Collection entries
--- START ---

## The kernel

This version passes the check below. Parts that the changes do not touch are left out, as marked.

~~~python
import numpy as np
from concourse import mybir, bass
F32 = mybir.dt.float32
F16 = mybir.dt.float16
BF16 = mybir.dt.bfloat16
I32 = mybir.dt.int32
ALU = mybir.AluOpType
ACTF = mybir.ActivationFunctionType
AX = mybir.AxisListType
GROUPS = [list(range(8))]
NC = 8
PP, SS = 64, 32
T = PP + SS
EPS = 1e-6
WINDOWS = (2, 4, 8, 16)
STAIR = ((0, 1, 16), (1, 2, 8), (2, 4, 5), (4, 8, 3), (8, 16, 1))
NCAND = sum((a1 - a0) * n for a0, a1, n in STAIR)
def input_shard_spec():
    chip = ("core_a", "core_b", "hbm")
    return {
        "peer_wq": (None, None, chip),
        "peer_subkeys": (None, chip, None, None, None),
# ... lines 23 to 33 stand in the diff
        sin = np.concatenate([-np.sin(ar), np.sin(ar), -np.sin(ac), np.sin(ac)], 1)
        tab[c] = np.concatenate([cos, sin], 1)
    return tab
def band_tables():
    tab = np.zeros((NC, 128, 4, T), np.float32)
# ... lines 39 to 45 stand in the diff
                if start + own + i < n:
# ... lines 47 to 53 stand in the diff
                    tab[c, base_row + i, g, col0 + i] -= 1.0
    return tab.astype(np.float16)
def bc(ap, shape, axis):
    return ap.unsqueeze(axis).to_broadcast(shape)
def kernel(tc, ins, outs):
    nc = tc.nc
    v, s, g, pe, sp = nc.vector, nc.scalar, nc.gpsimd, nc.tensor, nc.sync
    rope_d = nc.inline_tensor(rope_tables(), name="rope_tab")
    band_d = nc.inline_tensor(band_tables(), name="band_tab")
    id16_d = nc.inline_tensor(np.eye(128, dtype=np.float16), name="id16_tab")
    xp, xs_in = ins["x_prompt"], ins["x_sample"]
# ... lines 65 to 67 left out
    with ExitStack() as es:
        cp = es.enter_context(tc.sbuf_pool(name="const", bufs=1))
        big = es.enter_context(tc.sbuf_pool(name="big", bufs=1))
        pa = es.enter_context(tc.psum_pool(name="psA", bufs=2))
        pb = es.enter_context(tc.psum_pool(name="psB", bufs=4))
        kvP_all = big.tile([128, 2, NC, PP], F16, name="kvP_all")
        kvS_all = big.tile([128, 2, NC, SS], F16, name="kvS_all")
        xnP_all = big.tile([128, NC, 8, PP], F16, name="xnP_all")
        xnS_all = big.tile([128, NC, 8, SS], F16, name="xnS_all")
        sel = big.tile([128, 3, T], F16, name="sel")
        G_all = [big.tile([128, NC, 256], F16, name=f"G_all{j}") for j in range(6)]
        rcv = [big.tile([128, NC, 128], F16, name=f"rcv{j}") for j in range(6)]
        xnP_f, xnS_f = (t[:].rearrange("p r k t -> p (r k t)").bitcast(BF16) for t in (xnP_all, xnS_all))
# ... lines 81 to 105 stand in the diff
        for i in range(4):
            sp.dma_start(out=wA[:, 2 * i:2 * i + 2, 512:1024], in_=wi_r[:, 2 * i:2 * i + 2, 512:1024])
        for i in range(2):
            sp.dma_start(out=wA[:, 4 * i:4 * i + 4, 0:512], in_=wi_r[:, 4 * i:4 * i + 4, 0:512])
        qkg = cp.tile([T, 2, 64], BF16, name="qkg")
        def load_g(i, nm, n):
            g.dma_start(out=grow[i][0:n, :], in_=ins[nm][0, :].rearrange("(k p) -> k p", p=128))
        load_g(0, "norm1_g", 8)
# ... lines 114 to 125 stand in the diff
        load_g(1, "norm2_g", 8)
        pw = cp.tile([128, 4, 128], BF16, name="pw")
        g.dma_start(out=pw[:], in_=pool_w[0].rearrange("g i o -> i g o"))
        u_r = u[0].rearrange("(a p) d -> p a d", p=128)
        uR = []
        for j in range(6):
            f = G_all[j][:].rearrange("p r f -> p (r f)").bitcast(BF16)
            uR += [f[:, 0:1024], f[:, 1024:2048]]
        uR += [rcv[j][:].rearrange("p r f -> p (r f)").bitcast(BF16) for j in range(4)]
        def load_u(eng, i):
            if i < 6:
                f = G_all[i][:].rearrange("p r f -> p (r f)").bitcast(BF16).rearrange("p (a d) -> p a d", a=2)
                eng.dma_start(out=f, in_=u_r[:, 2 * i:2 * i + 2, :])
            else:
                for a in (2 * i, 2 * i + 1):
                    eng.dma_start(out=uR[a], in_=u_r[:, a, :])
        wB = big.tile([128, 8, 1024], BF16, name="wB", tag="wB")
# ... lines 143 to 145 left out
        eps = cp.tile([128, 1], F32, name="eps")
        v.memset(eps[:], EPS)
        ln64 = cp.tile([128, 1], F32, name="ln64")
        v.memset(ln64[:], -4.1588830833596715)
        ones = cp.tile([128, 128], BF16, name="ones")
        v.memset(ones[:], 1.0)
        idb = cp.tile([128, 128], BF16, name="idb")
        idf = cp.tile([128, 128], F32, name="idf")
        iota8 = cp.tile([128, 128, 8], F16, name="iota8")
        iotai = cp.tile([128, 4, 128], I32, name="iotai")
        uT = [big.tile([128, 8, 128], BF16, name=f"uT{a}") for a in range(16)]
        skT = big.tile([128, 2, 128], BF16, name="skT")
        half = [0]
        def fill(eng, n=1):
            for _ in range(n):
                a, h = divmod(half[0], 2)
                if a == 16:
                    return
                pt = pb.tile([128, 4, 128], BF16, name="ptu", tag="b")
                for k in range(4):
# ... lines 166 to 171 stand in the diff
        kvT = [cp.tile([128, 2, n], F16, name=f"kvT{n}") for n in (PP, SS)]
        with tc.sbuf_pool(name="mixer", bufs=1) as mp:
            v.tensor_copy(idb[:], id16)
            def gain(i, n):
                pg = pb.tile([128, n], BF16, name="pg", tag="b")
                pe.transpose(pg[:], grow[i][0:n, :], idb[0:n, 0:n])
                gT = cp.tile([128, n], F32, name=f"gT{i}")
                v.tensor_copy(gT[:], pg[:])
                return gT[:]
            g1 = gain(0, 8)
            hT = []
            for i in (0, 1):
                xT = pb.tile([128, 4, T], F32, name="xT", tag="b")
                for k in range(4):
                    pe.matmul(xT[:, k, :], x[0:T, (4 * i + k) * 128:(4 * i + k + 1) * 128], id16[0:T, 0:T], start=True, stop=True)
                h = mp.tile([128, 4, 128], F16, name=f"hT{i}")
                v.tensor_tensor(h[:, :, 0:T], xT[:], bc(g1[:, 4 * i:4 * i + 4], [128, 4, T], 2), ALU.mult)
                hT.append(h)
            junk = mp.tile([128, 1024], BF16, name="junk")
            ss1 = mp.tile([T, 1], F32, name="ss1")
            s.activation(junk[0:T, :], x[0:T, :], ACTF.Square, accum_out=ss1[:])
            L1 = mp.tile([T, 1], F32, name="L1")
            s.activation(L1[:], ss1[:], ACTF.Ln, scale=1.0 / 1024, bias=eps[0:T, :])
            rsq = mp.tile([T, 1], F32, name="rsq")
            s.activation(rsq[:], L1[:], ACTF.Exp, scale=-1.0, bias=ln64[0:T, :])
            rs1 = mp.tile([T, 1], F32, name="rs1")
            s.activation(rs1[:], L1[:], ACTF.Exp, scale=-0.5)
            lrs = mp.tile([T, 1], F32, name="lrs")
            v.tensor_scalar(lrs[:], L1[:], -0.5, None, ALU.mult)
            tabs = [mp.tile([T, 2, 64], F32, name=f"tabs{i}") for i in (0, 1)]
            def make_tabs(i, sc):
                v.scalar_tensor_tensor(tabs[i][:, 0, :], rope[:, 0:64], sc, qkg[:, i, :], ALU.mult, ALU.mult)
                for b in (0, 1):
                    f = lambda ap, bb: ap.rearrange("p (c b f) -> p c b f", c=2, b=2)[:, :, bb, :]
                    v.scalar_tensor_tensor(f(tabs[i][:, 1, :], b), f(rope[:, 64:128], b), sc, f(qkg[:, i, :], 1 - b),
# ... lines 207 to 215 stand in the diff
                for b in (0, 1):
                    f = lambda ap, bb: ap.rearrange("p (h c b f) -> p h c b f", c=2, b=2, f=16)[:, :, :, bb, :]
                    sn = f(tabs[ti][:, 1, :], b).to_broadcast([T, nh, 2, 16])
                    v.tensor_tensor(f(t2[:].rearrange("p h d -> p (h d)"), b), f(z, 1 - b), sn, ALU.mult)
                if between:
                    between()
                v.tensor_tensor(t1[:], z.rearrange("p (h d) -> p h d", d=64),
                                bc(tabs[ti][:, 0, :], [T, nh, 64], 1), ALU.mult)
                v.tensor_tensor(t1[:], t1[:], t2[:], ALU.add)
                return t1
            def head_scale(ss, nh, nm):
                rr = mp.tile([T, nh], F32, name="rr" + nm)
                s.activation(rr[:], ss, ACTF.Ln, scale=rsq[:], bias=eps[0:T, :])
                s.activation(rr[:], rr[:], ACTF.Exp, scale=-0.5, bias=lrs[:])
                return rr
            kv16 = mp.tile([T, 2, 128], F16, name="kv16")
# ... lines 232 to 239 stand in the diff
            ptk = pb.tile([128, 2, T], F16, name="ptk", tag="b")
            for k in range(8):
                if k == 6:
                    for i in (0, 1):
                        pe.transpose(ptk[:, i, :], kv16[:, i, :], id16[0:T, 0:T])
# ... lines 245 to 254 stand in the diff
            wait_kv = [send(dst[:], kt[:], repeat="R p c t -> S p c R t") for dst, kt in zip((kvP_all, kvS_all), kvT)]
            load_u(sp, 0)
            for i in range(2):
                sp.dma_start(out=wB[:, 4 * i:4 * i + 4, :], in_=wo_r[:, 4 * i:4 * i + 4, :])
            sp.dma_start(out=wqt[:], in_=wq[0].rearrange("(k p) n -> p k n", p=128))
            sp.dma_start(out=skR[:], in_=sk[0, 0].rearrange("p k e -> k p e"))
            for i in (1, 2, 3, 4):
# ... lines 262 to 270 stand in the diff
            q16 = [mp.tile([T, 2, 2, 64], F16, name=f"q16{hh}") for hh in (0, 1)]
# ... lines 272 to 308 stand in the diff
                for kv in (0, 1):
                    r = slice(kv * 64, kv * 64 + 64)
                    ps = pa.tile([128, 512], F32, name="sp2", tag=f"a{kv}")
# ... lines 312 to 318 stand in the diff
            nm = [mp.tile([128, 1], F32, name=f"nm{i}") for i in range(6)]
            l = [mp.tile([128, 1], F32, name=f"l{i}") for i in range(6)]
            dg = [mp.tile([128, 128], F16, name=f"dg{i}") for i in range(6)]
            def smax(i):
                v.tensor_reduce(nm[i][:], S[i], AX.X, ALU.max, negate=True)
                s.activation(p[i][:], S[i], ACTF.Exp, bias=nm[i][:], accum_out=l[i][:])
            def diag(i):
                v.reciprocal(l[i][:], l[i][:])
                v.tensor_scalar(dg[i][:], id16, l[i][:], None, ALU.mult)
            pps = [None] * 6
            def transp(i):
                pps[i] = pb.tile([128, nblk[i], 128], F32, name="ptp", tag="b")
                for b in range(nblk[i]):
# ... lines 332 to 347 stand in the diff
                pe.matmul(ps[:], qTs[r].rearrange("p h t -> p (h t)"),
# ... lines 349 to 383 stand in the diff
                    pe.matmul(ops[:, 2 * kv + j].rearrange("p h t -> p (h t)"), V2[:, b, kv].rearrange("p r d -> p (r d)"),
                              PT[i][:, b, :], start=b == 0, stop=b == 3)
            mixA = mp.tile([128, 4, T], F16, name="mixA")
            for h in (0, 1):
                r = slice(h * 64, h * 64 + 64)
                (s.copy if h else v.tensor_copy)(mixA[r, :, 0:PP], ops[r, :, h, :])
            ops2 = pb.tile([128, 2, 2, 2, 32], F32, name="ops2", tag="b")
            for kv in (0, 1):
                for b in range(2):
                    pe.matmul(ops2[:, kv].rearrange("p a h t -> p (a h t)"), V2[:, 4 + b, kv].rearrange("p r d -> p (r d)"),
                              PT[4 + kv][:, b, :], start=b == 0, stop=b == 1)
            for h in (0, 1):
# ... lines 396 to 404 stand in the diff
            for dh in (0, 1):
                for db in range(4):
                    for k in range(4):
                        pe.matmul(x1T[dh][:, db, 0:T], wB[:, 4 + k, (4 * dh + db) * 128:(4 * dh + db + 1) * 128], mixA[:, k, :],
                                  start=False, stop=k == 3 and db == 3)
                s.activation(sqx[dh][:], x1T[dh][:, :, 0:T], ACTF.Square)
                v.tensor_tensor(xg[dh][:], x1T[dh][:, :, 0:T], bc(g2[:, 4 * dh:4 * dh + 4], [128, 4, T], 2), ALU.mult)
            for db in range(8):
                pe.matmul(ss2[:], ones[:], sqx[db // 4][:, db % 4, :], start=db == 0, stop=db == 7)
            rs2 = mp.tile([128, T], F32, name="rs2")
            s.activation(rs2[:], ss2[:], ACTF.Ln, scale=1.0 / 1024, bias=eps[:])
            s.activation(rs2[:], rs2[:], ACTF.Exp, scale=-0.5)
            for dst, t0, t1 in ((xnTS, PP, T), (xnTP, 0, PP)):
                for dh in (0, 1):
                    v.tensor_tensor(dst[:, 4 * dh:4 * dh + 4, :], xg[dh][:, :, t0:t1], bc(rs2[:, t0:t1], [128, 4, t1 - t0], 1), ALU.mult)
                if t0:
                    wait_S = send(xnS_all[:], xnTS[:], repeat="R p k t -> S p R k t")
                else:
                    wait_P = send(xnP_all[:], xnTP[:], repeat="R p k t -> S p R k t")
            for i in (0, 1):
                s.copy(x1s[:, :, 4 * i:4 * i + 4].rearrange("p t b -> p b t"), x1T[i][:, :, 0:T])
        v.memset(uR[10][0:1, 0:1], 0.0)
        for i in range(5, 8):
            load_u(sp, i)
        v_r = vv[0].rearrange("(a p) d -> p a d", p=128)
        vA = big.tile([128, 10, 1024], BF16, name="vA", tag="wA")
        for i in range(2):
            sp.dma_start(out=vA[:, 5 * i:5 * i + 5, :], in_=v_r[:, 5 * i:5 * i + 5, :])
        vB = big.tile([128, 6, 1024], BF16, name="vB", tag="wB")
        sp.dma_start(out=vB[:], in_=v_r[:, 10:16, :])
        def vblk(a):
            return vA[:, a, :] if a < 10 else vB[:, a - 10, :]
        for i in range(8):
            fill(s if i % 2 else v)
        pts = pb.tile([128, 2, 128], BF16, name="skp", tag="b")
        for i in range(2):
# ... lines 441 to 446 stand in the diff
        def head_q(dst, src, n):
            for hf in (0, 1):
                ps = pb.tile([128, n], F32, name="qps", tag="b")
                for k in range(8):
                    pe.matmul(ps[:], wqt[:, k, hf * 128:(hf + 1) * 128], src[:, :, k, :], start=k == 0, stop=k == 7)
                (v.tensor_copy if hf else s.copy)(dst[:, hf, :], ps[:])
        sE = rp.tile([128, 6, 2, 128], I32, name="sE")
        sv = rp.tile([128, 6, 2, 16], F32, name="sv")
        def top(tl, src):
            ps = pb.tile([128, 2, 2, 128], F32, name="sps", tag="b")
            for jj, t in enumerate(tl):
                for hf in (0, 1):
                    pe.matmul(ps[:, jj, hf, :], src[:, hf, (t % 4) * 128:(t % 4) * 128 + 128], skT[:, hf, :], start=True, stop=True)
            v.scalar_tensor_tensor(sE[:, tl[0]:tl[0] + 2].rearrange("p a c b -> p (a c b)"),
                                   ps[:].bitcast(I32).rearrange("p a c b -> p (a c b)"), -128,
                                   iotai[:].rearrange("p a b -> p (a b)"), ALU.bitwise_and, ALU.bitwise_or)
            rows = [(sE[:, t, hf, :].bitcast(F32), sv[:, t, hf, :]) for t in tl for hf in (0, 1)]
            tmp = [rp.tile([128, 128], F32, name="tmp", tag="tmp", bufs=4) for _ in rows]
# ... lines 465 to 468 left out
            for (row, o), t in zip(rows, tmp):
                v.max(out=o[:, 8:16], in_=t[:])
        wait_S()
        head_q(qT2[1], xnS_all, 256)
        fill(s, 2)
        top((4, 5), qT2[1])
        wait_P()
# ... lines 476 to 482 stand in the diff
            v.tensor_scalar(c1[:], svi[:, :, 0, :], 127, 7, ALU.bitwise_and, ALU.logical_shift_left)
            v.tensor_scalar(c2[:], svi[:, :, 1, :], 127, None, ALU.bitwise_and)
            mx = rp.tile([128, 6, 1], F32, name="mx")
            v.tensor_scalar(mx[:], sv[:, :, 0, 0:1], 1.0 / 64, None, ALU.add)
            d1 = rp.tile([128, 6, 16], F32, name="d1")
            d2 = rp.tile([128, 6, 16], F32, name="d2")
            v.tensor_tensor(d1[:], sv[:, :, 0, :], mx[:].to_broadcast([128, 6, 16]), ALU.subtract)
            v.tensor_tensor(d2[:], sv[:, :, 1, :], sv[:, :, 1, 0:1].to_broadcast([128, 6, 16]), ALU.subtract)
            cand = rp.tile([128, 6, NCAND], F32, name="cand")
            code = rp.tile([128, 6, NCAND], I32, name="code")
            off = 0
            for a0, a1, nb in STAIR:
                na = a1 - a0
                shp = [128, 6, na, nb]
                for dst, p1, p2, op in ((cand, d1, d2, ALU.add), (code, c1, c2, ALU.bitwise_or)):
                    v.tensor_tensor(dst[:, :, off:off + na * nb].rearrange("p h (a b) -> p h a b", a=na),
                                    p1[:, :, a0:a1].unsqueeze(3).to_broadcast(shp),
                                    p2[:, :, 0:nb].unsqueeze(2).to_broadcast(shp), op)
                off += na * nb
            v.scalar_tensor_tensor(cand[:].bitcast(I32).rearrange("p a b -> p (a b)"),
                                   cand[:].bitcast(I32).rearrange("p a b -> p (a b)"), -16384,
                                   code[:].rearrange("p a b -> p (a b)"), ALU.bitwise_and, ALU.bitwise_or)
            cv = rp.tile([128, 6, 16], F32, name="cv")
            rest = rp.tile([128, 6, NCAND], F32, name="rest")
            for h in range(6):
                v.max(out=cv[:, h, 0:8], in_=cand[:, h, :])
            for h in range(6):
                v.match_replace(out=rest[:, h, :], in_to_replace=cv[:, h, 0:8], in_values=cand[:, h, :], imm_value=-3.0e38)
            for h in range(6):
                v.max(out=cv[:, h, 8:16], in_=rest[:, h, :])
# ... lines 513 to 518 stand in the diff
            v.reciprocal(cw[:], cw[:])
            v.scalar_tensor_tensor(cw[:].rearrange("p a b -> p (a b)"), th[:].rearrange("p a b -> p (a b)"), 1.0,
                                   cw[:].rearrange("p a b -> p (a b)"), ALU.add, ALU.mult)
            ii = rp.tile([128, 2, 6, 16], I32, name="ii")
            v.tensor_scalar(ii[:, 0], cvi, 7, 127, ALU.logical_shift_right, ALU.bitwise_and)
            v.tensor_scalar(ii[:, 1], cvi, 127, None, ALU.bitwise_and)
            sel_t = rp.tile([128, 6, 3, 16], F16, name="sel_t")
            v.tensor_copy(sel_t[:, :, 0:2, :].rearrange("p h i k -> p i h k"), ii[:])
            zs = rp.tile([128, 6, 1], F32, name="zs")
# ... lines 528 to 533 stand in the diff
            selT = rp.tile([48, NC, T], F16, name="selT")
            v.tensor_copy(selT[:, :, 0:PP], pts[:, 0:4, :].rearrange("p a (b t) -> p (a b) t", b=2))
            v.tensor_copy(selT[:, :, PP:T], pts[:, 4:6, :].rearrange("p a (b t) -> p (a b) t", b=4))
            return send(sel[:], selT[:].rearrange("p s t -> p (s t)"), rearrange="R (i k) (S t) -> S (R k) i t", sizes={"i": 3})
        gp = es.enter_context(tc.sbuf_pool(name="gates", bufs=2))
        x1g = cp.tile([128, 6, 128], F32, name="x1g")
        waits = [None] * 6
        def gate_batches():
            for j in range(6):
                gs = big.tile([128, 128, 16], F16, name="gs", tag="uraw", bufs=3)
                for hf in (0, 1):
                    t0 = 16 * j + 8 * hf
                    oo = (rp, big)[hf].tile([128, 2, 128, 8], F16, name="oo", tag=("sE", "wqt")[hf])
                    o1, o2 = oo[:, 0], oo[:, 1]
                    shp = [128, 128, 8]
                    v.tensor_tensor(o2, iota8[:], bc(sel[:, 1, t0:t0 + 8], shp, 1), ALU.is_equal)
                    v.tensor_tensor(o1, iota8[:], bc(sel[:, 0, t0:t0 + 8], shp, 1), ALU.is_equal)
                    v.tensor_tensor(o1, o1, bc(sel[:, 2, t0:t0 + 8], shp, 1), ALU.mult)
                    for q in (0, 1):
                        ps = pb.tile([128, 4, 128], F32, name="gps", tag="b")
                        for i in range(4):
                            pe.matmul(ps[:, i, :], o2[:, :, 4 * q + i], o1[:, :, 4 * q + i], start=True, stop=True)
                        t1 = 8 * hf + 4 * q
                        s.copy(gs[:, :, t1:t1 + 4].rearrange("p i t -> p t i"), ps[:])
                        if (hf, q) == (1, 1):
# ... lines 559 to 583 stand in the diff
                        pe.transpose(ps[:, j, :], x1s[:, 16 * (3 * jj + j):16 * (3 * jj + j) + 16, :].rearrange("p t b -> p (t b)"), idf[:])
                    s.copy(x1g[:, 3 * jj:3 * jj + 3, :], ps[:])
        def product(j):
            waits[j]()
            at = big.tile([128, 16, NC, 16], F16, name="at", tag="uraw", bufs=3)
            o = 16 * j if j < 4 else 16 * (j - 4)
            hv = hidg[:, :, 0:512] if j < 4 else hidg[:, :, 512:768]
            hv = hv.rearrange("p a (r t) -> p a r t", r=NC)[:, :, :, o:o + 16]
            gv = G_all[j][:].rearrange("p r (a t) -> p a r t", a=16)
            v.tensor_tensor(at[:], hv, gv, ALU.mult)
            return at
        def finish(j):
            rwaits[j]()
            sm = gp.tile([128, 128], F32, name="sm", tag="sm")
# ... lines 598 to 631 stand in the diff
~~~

--- END ---

Problem to solve: Every line of the entries that includes "send" must be copied into the answer.

Answer to this problem:
            wait_kv = [send(dst[:], kt[:], repeat="R p c t -> S p c R t") for dst, kt in zip((kvP_all, kvS_all), kvT)]
                    wait_S = send(xnS_all[:], xnTS[:], repeat="R p k t -> S p R k t")
                    wait_P = send(xnP_all[:], xnTP[:], repeat="R p k t -> S p R k t")
            return send(sel[:], selT[:].rearrange("p s t -> p (s t)"), rearrange="R (i k) (S t) -> S (R k) i t", sizes={"i": 3})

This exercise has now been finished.